→ **Task instructions**
Which of the lines in the records below hold the string "took"? Copy every one of them.

☆ ☆ ☆

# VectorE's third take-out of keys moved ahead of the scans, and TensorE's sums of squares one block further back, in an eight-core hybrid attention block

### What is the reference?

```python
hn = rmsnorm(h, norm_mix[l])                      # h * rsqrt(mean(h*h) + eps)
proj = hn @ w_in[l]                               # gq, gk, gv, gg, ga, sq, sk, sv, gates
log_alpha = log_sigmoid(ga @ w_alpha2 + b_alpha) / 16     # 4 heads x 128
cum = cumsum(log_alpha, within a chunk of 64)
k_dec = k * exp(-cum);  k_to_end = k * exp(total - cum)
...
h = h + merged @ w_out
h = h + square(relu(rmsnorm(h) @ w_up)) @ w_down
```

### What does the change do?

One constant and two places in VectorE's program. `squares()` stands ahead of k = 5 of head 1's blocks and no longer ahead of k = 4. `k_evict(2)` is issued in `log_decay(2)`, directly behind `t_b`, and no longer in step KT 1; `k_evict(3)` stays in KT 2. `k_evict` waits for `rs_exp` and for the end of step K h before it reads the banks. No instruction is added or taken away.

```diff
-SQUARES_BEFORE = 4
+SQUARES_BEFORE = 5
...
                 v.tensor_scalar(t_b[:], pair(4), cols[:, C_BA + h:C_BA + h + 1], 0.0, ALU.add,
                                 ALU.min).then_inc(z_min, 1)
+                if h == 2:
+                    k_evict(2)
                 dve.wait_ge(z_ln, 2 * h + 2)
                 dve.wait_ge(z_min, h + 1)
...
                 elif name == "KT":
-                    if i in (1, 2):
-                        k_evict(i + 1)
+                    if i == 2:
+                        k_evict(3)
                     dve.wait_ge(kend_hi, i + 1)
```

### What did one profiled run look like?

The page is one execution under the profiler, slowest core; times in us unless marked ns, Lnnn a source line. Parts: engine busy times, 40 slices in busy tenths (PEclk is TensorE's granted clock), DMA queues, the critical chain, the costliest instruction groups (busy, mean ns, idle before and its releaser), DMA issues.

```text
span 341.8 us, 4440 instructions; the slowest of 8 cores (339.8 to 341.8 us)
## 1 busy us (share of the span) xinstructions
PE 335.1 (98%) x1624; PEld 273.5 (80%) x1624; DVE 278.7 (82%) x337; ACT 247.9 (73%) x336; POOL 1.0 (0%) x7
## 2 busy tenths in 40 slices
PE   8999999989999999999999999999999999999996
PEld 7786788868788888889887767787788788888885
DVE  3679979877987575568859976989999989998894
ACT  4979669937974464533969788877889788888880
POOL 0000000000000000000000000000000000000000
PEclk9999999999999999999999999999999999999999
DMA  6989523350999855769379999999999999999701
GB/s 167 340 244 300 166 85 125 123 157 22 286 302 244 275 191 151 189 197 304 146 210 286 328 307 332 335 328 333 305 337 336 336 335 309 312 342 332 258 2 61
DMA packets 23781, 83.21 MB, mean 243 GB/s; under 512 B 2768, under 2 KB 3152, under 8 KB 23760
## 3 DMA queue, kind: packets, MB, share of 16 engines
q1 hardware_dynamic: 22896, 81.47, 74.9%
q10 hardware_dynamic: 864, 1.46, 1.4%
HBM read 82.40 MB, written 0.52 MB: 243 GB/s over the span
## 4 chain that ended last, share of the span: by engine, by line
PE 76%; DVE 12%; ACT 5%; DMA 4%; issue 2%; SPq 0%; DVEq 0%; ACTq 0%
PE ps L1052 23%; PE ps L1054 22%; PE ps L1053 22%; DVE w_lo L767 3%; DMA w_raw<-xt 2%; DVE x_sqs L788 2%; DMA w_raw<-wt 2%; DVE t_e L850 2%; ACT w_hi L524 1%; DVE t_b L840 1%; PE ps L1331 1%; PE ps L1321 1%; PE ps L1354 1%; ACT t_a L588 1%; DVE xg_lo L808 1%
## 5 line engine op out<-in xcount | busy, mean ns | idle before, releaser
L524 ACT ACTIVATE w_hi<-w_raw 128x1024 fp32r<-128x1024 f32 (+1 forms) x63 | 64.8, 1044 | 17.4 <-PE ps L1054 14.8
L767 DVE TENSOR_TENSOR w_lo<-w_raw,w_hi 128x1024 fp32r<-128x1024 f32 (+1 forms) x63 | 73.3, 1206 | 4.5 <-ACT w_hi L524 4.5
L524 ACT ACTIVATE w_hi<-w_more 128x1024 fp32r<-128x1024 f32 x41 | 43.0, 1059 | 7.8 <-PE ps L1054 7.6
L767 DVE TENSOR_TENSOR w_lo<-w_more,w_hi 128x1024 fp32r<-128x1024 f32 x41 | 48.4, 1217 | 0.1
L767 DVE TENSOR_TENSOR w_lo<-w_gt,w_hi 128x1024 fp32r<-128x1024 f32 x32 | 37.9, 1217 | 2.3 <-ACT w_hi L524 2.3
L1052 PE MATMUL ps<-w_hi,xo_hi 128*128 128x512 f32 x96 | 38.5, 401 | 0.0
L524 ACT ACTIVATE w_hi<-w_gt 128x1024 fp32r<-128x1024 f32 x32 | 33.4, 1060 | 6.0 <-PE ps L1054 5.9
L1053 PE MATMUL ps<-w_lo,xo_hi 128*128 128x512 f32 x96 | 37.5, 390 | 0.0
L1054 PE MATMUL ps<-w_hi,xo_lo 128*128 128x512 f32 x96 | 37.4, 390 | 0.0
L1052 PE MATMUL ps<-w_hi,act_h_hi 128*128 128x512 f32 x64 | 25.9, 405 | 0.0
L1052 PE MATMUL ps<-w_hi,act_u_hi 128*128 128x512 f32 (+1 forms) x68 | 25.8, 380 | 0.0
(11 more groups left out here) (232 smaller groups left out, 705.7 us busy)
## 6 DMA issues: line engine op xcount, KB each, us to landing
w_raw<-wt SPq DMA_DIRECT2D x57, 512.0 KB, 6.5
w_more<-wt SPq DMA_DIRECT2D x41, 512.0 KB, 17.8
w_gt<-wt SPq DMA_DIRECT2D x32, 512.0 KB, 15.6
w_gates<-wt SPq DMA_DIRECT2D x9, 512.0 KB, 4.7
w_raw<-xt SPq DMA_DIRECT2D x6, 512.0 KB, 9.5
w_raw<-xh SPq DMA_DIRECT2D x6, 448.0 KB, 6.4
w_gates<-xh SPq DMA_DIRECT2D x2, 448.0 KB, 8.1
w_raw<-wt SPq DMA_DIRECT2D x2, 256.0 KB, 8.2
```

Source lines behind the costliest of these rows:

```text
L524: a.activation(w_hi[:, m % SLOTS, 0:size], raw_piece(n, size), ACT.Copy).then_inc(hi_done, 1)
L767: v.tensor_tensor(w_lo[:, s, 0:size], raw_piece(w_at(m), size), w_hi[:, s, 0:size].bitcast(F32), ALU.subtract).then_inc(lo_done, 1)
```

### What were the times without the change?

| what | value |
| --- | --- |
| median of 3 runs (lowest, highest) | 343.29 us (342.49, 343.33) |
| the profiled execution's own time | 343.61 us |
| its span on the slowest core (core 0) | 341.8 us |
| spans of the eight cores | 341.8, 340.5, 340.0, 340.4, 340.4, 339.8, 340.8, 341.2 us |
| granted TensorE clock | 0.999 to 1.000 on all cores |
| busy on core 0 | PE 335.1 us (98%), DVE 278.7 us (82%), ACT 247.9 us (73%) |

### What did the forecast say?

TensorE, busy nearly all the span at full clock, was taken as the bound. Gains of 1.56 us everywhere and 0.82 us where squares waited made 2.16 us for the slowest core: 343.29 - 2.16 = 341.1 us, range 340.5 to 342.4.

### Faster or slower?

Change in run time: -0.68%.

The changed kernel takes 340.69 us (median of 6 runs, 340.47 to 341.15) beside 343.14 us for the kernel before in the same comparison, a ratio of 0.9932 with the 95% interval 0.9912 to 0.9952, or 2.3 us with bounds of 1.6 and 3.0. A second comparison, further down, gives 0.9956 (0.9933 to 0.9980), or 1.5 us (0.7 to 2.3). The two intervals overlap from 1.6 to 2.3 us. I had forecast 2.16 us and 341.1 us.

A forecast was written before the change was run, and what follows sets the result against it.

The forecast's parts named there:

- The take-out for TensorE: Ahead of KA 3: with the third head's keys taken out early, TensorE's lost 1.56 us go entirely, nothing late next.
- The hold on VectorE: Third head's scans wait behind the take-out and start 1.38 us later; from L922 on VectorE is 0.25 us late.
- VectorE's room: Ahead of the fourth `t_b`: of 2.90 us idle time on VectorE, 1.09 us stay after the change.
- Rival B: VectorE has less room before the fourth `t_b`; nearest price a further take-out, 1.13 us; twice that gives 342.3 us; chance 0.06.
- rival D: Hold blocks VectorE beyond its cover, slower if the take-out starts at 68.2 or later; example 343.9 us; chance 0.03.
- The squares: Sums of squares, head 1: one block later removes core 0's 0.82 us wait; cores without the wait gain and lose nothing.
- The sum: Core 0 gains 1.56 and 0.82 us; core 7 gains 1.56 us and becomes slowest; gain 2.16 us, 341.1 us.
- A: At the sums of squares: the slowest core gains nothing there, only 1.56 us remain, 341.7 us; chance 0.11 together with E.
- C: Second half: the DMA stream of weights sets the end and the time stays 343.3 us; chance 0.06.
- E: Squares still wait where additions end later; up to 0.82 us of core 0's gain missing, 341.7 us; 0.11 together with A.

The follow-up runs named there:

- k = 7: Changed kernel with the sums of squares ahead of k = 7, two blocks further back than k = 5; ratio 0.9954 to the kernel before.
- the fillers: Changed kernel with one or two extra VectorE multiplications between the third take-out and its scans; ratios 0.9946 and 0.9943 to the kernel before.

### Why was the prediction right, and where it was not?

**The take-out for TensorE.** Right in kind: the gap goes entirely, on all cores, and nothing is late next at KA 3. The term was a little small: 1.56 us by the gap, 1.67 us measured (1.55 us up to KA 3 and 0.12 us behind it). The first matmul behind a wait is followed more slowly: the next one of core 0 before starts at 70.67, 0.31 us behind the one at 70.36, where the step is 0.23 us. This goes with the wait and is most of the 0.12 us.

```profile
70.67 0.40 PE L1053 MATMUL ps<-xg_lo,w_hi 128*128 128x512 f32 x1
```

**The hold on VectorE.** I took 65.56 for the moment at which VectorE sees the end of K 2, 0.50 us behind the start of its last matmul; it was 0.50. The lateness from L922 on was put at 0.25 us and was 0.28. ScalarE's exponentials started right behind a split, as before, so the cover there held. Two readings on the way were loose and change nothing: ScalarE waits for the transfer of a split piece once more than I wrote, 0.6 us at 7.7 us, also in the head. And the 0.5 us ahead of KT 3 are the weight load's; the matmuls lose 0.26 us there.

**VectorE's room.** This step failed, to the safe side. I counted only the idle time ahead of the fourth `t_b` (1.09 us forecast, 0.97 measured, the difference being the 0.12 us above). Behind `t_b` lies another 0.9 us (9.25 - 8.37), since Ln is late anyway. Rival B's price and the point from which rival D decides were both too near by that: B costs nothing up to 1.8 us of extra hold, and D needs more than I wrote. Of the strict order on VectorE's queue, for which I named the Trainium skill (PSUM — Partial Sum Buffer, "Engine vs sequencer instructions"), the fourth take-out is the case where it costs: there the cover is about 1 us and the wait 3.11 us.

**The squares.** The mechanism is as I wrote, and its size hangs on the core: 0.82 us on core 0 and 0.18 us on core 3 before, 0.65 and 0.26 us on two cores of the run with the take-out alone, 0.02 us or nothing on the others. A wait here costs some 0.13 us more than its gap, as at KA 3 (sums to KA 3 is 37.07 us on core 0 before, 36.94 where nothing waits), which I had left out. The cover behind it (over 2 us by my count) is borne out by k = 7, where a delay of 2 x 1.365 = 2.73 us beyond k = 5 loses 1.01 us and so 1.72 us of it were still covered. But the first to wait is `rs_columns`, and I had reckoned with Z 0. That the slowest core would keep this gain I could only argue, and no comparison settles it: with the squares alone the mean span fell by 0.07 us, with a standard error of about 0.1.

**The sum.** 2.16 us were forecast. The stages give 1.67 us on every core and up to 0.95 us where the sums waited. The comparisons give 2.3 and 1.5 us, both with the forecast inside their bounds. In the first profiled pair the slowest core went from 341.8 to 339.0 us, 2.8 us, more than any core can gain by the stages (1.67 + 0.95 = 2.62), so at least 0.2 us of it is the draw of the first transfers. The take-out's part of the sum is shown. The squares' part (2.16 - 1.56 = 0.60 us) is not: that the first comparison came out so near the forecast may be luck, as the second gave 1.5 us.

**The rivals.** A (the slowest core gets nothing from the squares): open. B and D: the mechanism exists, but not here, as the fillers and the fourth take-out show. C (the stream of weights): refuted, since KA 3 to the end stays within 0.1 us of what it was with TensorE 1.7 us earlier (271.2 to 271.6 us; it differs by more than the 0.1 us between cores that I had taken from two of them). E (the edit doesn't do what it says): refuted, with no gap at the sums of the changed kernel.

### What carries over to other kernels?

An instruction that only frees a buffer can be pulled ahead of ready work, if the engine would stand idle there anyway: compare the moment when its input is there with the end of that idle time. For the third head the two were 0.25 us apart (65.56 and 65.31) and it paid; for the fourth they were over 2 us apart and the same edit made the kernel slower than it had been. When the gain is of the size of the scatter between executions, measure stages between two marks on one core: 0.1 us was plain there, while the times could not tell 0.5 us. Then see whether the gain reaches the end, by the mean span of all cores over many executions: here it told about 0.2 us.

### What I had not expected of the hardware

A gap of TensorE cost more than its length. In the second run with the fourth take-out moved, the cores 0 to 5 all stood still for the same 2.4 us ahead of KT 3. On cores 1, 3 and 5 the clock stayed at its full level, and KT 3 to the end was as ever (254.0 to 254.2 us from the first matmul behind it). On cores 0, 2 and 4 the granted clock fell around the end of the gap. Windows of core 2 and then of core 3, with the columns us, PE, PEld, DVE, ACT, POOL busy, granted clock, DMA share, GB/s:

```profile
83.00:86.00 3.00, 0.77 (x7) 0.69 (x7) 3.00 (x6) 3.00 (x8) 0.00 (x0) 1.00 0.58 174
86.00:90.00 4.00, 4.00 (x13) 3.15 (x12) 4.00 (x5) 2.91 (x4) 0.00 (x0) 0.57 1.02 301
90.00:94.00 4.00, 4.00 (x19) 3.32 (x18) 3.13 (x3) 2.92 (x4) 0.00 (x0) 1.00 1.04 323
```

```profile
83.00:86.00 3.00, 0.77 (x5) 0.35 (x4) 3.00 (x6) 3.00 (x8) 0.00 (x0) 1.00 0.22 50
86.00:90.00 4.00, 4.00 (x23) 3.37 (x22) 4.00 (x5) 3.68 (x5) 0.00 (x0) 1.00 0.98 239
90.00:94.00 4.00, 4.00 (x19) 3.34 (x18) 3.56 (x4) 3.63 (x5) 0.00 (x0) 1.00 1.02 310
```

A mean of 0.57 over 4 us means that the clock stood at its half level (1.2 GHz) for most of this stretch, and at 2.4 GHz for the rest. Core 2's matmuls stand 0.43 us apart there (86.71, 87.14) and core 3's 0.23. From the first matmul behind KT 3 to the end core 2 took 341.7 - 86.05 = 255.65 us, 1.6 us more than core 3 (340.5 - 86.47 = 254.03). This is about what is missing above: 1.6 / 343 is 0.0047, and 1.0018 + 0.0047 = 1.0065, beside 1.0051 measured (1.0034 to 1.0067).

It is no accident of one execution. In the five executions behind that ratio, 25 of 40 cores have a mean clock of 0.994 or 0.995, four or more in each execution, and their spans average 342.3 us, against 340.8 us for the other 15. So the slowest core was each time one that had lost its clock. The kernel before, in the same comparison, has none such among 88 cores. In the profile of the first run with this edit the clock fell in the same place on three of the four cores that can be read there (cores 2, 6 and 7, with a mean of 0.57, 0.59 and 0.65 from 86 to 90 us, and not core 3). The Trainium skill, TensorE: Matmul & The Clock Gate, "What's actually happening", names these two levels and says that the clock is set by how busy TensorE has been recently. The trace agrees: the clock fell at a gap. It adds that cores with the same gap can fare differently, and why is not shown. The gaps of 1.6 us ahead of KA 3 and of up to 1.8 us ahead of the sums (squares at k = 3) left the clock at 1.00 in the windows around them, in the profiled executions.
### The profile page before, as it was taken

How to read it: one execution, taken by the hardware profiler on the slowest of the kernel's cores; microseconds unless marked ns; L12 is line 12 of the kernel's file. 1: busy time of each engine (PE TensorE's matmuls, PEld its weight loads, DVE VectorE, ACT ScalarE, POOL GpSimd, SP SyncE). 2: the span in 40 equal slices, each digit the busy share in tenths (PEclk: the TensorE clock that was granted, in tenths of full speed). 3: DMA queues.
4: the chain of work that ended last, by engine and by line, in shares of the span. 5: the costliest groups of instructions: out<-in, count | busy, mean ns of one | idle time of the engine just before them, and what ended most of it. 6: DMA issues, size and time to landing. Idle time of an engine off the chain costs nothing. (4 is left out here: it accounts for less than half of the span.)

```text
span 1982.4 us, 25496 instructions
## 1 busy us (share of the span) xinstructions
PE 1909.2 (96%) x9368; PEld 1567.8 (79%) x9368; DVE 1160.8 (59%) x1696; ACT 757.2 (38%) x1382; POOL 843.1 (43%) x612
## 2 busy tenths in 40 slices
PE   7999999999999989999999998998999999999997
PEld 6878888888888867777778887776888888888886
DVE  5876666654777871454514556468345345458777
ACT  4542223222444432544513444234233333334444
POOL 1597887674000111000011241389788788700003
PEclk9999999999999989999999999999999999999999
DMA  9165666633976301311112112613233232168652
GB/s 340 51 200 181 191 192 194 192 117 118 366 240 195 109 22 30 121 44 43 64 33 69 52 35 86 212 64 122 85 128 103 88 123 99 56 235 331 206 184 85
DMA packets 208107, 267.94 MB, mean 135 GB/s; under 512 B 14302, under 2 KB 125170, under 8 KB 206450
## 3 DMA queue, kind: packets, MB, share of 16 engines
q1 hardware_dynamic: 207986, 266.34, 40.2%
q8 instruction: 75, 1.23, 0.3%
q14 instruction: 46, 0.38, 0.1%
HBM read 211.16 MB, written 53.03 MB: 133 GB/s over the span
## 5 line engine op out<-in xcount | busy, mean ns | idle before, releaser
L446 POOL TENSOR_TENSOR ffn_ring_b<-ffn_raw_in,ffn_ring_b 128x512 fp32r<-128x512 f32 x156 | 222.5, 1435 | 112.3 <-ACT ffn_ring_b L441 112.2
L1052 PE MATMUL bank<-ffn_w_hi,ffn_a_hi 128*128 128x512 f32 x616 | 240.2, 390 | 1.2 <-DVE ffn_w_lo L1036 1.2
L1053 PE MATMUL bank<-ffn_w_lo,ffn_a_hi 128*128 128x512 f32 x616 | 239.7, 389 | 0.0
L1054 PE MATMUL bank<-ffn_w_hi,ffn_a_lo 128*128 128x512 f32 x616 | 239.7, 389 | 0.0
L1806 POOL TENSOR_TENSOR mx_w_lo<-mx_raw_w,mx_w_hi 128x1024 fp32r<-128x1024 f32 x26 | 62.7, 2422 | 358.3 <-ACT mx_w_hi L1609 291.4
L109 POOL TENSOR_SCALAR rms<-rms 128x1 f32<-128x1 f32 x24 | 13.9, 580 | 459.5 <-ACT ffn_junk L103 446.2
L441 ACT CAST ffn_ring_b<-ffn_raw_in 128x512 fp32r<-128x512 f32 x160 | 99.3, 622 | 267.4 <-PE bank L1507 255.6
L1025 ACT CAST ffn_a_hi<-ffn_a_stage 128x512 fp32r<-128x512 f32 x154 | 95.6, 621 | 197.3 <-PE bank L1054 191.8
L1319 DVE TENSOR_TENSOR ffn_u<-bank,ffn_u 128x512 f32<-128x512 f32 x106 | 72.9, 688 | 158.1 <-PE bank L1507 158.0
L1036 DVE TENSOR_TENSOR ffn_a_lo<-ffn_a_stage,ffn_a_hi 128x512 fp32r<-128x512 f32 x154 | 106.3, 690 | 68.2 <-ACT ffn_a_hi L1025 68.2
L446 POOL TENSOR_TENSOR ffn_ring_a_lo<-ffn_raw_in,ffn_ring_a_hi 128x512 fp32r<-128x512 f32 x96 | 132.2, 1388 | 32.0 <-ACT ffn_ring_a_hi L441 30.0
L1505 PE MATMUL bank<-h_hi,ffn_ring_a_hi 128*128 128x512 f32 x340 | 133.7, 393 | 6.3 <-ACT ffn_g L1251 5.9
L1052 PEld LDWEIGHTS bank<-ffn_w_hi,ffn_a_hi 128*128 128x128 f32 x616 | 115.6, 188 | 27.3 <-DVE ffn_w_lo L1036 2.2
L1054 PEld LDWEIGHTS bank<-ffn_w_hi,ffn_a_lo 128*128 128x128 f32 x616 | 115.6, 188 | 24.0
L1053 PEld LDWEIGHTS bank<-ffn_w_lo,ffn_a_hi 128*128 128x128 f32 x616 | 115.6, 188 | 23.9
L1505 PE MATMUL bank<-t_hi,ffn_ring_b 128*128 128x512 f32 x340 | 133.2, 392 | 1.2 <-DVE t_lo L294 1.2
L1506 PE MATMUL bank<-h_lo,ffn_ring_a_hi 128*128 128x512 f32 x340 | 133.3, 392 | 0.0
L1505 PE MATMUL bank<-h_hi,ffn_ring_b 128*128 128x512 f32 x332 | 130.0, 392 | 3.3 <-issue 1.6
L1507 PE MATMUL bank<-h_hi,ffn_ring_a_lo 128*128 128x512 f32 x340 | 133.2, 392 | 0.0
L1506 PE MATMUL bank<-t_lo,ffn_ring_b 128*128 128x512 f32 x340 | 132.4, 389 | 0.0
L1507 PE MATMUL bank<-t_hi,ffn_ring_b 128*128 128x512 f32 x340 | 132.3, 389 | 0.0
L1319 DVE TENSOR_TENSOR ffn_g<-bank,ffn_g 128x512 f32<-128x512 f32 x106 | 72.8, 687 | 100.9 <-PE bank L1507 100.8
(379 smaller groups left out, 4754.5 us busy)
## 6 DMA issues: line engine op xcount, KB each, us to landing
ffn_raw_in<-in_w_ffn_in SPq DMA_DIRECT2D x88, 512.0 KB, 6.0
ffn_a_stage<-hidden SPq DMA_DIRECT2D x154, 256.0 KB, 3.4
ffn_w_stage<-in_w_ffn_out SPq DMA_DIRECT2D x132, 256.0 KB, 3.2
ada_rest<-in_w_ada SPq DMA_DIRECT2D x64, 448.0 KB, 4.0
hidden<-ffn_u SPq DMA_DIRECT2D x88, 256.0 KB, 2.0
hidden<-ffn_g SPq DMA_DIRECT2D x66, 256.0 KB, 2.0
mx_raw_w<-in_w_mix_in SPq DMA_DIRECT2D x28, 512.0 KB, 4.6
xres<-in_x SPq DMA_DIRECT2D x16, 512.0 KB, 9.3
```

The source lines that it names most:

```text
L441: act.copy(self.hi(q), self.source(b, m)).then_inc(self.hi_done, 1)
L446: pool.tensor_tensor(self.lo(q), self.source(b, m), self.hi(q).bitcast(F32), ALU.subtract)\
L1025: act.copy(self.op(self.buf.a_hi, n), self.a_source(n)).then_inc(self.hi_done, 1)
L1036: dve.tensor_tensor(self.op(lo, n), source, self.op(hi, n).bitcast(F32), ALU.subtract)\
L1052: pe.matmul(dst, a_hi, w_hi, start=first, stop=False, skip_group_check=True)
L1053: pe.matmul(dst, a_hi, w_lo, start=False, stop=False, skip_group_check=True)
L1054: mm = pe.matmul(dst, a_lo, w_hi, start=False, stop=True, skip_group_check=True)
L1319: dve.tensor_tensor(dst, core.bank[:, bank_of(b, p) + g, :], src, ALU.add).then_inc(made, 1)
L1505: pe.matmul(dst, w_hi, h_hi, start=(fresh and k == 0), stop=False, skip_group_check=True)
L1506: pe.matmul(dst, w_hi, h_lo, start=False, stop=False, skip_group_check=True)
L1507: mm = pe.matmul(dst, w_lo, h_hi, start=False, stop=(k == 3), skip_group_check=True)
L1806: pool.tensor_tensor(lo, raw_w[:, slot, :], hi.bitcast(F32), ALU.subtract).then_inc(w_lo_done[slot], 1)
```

☆ ☆ ☆

→ **Response to the task**
**The hold on VectorE.** I took 65.56 for the moment at which VectorE sees the end of K 2, 0.50 us behind the start of its last matmul; it was 0.50. The lateness from L922 on was put at 0.25 us and was 0.28. ScalarE's exponentials started right behind a split, as before, so the cover there held. Two readings on the way were loose and change nothing: ScalarE waits for the transfer of a split piece once more than I wrote, 0.6 us at 7.7 us, also in the head. And the 0.5 us ahead of KT 3 are the weight load's; the matmuls lose 0.26 us there.
A mean of 0.57 over 4 us means that the clock stood at its half level (1.2 GHz) for most of this stretch, and at 2.4 GHz for the rest. Core 2's matmuls stand 0.43 us apart there (86.71, 87.14) and core 3's 0.23. From the first matmul behind KT 3 to the end core 2 took 341.7 - 86.05 = 255.65 us, 1.6 us more than core 3 (340.5 - 86.47 = 254.03). This is about what is missing above: 1.6 / 343 is 0.0047, and 1.0018 + 0.0047 = 1.0065, beside 1.0051 measured (1.0034 to 1.0067).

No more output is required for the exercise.